Once a line is found to contain "items", copy it out of the listing.

════════════════════

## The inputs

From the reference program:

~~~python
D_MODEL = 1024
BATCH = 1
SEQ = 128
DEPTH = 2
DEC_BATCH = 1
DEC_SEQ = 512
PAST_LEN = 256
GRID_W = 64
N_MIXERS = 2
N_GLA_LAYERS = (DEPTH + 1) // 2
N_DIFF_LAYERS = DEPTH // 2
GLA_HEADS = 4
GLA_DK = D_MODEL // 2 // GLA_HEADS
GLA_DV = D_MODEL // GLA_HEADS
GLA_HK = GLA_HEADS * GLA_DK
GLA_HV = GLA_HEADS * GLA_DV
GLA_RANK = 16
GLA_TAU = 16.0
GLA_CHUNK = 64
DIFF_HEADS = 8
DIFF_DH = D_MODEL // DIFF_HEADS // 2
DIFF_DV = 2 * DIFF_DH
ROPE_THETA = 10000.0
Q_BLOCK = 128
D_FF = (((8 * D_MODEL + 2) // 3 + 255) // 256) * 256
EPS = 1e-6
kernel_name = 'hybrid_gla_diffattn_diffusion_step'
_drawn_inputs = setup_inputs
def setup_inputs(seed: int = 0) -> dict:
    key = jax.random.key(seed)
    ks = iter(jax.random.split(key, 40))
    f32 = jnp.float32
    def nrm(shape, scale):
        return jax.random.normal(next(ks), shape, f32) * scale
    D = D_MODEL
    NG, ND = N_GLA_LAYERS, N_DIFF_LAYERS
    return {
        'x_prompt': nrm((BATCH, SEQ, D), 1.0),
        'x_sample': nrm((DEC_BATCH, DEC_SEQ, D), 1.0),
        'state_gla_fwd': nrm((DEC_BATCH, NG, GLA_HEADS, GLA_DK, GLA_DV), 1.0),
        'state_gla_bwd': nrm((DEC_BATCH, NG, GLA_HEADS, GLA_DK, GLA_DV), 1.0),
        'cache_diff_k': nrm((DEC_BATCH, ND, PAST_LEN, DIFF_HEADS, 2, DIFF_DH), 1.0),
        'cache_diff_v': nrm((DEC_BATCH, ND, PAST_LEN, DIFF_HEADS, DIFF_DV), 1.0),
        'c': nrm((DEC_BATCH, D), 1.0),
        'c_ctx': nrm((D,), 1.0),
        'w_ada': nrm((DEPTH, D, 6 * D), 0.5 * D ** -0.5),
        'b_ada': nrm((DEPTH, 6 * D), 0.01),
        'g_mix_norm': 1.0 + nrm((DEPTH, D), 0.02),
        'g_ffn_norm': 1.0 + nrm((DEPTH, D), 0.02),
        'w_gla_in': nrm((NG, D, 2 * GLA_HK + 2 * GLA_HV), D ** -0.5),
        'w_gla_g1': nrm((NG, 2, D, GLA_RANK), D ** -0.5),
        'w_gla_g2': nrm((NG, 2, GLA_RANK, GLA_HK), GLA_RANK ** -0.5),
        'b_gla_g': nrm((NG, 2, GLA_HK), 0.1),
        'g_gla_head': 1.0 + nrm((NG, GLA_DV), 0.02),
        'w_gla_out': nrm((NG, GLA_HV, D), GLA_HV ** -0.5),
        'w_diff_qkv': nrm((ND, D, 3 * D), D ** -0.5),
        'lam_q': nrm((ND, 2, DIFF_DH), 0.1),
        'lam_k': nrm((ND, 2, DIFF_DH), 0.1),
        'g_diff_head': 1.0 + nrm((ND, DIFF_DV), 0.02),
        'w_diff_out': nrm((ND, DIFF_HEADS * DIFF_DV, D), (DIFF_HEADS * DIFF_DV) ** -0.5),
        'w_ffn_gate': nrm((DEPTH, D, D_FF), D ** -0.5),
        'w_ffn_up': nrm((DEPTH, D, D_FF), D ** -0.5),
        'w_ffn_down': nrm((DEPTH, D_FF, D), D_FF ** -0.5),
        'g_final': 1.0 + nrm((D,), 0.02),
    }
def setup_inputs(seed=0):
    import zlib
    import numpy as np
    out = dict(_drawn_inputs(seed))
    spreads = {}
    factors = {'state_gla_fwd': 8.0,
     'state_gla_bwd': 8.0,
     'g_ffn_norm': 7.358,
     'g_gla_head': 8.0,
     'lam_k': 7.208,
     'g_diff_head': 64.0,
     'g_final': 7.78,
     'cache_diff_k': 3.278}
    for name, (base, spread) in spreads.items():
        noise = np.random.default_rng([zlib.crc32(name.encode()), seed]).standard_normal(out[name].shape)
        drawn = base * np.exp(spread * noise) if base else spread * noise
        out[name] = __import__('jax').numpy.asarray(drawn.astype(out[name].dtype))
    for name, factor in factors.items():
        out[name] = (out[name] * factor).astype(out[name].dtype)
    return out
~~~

════════════════════

- Solved exercise
    for name, (base, spread) in spreads.items():
    for name, factor in factors.items():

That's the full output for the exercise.